### ACTION ITEM
In the entries below, count every line containing "piece". Return the number and nothing else.
====== GIVEN RECORDS ======
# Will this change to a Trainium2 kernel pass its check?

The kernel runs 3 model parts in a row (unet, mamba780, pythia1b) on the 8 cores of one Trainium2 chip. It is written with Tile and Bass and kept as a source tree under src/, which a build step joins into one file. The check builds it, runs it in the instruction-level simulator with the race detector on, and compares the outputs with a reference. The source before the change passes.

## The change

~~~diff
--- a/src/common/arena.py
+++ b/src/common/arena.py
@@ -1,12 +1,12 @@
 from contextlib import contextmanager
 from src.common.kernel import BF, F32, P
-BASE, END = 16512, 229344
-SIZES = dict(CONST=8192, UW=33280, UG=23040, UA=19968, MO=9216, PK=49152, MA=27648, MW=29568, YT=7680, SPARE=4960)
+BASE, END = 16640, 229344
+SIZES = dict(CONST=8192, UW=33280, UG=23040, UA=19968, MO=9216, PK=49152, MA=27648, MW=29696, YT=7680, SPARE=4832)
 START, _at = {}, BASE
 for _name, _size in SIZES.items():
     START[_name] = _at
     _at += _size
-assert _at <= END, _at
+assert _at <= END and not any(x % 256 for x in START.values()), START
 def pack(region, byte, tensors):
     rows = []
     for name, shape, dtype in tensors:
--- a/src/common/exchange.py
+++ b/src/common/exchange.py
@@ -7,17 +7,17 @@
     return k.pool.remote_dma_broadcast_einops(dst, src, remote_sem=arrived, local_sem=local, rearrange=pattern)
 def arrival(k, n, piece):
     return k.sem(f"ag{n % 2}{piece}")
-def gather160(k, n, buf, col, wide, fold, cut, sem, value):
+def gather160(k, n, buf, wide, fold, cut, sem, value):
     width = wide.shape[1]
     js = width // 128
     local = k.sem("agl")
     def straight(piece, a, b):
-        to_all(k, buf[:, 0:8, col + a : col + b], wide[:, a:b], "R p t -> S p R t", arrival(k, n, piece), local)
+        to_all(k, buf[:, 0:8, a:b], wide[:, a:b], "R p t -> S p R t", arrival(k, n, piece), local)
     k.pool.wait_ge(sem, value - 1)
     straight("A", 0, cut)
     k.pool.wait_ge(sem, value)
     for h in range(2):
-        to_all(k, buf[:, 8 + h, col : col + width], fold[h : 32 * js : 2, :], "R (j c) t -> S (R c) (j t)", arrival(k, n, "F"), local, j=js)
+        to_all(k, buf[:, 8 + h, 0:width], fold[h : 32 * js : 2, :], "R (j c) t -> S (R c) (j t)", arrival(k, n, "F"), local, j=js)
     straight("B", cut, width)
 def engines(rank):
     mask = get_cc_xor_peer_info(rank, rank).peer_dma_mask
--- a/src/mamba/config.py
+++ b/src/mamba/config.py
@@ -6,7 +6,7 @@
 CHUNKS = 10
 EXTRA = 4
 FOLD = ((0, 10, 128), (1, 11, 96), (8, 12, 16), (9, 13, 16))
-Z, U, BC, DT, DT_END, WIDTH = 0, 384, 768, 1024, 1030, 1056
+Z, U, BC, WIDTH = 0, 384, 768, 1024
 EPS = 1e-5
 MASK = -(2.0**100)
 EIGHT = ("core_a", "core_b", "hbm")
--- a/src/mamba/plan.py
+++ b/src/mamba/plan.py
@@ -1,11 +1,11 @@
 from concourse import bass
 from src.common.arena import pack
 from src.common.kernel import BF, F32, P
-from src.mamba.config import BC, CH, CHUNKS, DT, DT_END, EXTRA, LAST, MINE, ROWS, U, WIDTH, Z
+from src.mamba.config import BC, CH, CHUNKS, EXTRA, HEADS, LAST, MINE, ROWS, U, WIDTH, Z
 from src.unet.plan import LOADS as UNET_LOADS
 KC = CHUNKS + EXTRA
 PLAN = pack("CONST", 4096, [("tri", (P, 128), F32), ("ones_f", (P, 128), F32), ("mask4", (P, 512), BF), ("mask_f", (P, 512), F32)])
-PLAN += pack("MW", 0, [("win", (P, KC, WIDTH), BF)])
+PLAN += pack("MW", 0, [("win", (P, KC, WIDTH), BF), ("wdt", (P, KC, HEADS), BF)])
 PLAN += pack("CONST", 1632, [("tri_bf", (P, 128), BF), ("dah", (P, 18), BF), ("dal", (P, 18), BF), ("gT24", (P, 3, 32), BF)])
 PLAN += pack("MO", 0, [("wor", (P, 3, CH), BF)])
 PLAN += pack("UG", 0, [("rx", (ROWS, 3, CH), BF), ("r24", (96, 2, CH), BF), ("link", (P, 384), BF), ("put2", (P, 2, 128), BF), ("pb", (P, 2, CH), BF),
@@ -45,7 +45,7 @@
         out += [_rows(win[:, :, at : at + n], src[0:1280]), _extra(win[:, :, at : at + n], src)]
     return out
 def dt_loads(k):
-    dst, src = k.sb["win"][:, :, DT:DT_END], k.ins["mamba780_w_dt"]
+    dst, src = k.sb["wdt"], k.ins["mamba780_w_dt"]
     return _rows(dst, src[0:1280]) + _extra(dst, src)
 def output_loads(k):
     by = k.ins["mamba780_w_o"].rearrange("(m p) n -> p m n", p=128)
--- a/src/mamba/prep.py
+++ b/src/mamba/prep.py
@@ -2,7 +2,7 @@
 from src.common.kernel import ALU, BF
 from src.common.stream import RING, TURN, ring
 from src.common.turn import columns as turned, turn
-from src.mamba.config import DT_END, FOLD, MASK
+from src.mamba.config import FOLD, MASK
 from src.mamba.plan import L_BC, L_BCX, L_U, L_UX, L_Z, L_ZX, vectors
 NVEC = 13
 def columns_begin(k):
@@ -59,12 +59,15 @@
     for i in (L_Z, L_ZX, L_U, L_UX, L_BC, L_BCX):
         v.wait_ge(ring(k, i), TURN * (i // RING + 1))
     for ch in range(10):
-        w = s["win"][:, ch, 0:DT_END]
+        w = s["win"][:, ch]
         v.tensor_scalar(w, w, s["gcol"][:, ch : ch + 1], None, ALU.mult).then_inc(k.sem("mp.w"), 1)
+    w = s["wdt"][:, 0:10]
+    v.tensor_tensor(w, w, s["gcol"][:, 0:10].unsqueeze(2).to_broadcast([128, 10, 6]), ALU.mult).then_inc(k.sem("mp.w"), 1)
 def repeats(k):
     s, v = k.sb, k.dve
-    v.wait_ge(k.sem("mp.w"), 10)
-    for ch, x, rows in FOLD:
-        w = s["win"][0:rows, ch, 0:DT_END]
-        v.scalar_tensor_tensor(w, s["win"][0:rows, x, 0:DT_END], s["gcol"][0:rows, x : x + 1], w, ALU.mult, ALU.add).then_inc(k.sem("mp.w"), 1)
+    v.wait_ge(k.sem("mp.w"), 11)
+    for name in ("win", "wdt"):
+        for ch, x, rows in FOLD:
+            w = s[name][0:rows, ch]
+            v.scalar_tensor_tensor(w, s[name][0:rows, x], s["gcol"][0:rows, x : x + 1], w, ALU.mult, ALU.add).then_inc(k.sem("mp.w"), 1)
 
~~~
======
### SOLUTION BELOW
5